* [Task prompt] Copy every record below exactly.
··· Dataset entries ···
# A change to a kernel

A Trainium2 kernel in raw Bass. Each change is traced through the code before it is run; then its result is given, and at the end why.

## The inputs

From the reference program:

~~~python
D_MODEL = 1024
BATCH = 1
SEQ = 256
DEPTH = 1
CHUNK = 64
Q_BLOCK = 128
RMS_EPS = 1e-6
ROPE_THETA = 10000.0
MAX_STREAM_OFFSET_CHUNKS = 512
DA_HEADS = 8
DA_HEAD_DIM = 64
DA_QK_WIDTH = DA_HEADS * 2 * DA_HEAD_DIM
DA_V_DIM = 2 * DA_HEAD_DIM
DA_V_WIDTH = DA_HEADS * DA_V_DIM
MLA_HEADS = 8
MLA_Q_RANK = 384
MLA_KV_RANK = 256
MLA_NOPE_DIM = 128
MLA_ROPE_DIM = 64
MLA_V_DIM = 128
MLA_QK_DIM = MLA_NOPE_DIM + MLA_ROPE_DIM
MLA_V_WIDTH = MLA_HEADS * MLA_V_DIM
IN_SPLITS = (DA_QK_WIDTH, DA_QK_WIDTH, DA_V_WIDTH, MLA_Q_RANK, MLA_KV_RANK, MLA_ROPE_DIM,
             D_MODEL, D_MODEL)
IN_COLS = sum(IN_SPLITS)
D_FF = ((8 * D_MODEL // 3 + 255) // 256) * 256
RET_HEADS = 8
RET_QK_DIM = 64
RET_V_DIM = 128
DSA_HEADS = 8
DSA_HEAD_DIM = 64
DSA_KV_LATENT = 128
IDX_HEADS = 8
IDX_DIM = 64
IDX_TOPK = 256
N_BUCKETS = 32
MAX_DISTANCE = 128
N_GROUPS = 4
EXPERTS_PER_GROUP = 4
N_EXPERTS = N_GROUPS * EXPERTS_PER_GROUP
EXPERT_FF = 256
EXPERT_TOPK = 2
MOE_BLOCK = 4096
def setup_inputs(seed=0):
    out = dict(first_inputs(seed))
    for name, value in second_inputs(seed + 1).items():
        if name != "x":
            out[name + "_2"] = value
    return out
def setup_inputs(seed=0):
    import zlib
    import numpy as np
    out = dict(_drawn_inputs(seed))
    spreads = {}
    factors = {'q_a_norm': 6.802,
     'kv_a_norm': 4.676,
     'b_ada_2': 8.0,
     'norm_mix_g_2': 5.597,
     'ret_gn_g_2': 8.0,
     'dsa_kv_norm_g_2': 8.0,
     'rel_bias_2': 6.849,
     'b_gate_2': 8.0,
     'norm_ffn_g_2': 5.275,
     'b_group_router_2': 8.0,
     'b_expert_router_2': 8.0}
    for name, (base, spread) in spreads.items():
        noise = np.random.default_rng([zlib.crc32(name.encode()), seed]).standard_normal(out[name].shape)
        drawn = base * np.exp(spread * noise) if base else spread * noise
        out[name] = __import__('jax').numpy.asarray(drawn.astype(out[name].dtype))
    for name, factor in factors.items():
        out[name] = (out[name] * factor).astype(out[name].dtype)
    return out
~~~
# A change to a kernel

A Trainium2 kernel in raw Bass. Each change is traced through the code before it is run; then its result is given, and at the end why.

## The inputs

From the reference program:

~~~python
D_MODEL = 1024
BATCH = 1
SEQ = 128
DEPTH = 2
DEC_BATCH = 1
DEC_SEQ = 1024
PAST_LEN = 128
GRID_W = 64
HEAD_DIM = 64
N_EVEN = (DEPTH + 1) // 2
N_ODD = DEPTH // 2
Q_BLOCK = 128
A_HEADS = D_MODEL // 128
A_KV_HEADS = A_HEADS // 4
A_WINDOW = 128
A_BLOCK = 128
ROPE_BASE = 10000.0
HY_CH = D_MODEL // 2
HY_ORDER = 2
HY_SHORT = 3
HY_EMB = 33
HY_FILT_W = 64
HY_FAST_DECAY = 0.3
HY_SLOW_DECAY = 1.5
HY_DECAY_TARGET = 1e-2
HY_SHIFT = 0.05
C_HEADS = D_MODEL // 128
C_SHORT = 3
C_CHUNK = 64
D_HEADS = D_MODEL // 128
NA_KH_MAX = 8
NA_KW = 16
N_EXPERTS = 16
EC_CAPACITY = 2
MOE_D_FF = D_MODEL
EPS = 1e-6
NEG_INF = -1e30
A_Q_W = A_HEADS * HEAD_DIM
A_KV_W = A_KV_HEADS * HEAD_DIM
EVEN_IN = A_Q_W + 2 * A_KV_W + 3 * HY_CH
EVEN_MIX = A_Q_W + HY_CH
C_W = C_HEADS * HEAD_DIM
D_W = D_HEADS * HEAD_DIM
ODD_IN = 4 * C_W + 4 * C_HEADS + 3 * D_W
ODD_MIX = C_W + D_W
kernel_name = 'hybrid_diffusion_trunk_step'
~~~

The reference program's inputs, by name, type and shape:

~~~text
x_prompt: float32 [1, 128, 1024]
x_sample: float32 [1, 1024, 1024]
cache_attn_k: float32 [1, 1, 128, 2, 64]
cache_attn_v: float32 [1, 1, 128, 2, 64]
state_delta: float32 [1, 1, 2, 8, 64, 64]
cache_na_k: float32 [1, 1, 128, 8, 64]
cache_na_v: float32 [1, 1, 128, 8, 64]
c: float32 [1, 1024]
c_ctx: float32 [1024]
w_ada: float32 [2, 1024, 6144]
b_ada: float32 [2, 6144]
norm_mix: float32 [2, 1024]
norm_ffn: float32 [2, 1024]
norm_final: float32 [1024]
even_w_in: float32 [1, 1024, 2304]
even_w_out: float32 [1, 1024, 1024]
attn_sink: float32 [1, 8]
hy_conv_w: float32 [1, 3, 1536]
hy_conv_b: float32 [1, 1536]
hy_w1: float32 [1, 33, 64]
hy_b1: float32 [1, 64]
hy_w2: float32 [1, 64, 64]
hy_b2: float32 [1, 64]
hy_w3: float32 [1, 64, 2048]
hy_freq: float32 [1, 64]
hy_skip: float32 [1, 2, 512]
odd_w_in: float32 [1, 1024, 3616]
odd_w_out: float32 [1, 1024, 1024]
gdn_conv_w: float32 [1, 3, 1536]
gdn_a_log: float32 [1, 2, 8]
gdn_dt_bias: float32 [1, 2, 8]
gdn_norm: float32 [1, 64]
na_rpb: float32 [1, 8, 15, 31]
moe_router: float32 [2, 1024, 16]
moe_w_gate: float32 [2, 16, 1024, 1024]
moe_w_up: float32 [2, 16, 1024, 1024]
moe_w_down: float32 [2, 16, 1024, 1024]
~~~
···
* [Answer to the exercise]
# A change to a kernel

A Trainium2 kernel in raw Bass. Each change is traced through the code before it is run; then its result is given, and at the end why.

## The inputs

From the reference program:

~~~python
D_MODEL = 1024
BATCH = 1
SEQ = 256
DEPTH = 1
CHUNK = 64
Q_BLOCK = 128
RMS_EPS = 1e-6
ROPE_THETA = 10000.0
MAX_STREAM_OFFSET_CHUNKS = 512
DA_HEADS = 8
DA_HEAD_DIM = 64
DA_QK_WIDTH = DA_HEADS * 2 * DA_HEAD_DIM
DA_V_DIM = 2 * DA_HEAD_DIM
DA_V_WIDTH = DA_HEADS * DA_V_DIM
MLA_HEADS = 8
MLA_Q_RANK = 384
MLA_KV_RANK = 256
MLA_NOPE_DIM = 128
MLA_ROPE_DIM = 64
MLA_V_DIM = 128
MLA_QK_DIM = MLA_NOPE_DIM + MLA_ROPE_DIM
MLA_V_WIDTH = MLA_HEADS * MLA_V_DIM
IN_SPLITS = (DA_QK_WIDTH, DA_QK_WIDTH, DA_V_WIDTH, MLA_Q_RANK, MLA_KV_RANK, MLA_ROPE_DIM,
             D_MODEL, D_MODEL)
IN_COLS = sum(IN_SPLITS)
D_FF = ((8 * D_MODEL // 3 + 255) // 256) * 256
RET_HEADS = 8
RET_QK_DIM = 64
RET_V_DIM = 128
DSA_HEADS = 8
DSA_HEAD_DIM = 64
DSA_KV_LATENT = 128
IDX_HEADS = 8
IDX_DIM = 64
IDX_TOPK = 256
N_BUCKETS = 32
MAX_DISTANCE = 128
N_GROUPS = 4
EXPERTS_PER_GROUP = 4
N_EXPERTS = N_GROUPS * EXPERTS_PER_GROUP
EXPERT_FF = 256
EXPERT_TOPK = 2
MOE_BLOCK = 4096
def setup_inputs(seed=0):
    out = dict(first_inputs(seed))
    for name, value in second_inputs(seed + 1).items():
        if name != "x":
            out[name + "_2"] = value
    return out
def setup_inputs(seed=0):
    import zlib
    import numpy as np
    out = dict(_drawn_inputs(seed))
    spreads = {}
    factors = {'q_a_norm': 6.802,
     'kv_a_norm': 4.676,
     'b_ada_2': 8.0,
     'norm_mix_g_2': 5.597,
     'ret_gn_g_2': 8.0,
     'dsa_kv_norm_g_2': 8.0,
     'rel_bias_2': 6.849,
     'b_gate_2': 8.0,
     'norm_ffn_g_2': 5.275,
     'b_group_router_2': 8.0,
     'b_expert_router_2': 8.0}
    for name, (base, spread) in spreads.items():
        noise = np.random.default_rng([zlib.crc32(name.encode()), seed]).standard_normal(out[name].shape)
        drawn = base * np.exp(spread * noise) if base else spread * noise
        out[name] = __import__('jax').numpy.asarray(drawn.astype(out[name].dtype))
    for name, factor in factors.items():
        out[name] = (out[name] * factor).astype(out[name].dtype)
    return out
~~~
# A change to a kernel

A Trainium2 kernel in raw Bass. Each change is traced through the code before it is run; then its result is given, and at the end why.

## The inputs

From the reference program:

~~~python
D_MODEL = 1024
BATCH = 1
SEQ = 128
DEPTH = 2
DEC_BATCH = 1
DEC_SEQ = 1024
PAST_LEN = 128
GRID_W = 64
HEAD_DIM = 64
N_EVEN = (DEPTH + 1) // 2
N_ODD = DEPTH // 2
Q_BLOCK = 128
A_HEADS = D_MODEL // 128
A_KV_HEADS = A_HEADS // 4
A_WINDOW = 128
A_BLOCK = 128
ROPE_BASE = 10000.0
HY_CH = D_MODEL // 2
HY_ORDER = 2
HY_SHORT = 3
HY_EMB = 33
HY_FILT_W = 64
HY_FAST_DECAY = 0.3
HY_SLOW_DECAY = 1.5
HY_DECAY_TARGET = 1e-2
HY_SHIFT = 0.05
C_HEADS = D_MODEL // 128
C_SHORT = 3
C_CHUNK = 64
D_HEADS = D_MODEL // 128
NA_KH_MAX = 8
NA_KW = 16
N_EXPERTS = 16
EC_CAPACITY = 2
MOE_D_FF = D_MODEL
EPS = 1e-6
NEG_INF = -1e30
A_Q_W = A_HEADS * HEAD_DIM
A_KV_W = A_KV_HEADS * HEAD_DIM
EVEN_IN = A_Q_W + 2 * A_KV_W + 3 * HY_CH
EVEN_MIX = A_Q_W + HY_CH
C_W = C_HEADS * HEAD_DIM
D_W = D_HEADS * HEAD_DIM
ODD_IN = 4 * C_W + 4 * C_HEADS + 3 * D_W
ODD_MIX = C_W + D_W
kernel_name = 'hybrid_diffusion_trunk_step'
~~~

The reference program's inputs, by name, type and shape:

~~~text
x_prompt: float32 [1, 128, 1024]
x_sample: float32 [1, 1024, 1024]
cache_attn_k: float32 [1, 1, 128, 2, 64]
cache_attn_v: float32 [1, 1, 128, 2, 64]
state_delta: float32 [1, 1, 2, 8, 64, 64]
cache_na_k: float32 [1, 1, 128, 8, 64]
cache_na_v: float32 [1, 1, 128, 8, 64]
c: float32 [1, 1024]
c_ctx: float32 [1024]
w_ada: float32 [2, 1024, 6144]
b_ada: float32 [2, 6144]
norm_mix: float32 [2, 1024]
norm_ffn: float32 [2, 1024]
norm_final: float32 [1024]
even_w_in: float32 [1, 1024, 2304]
even_w_out: float32 [1, 1024, 1024]
attn_sink: float32 [1, 8]
hy_conv_w: float32 [1, 3, 1536]
hy_conv_b: float32 [1, 1536]
hy_w1: float32 [1, 33, 64]
hy_b1: float32 [1, 64]
hy_w2: float32 [1, 64, 64]
hy_b2: float32 [1, 64]
hy_w3: float32 [1, 64, 2048]
hy_freq: float32 [1, 64]
hy_skip: float32 [1, 2, 512]
odd_w_in: float32 [1, 1024, 3616]
odd_w_out: float32 [1, 1024, 1024]
gdn_conv_w: float32 [1, 3, 1536]
gdn_a_log: float32 [1, 2, 8]
gdn_dt_bias: float32 [1, 2, 8]
gdn_norm: float32 [1, 64]
na_rpb: float32 [1, 8, 15, 31]
moe_router: float32 [2, 1024, 16]
moe_w_gate: float32 [2, 16, 1024, 1024]
moe_w_up: float32 [2, 16, 1024, 1024]
moe_w_down: float32 [2, 16, 1024, 1024]
~~~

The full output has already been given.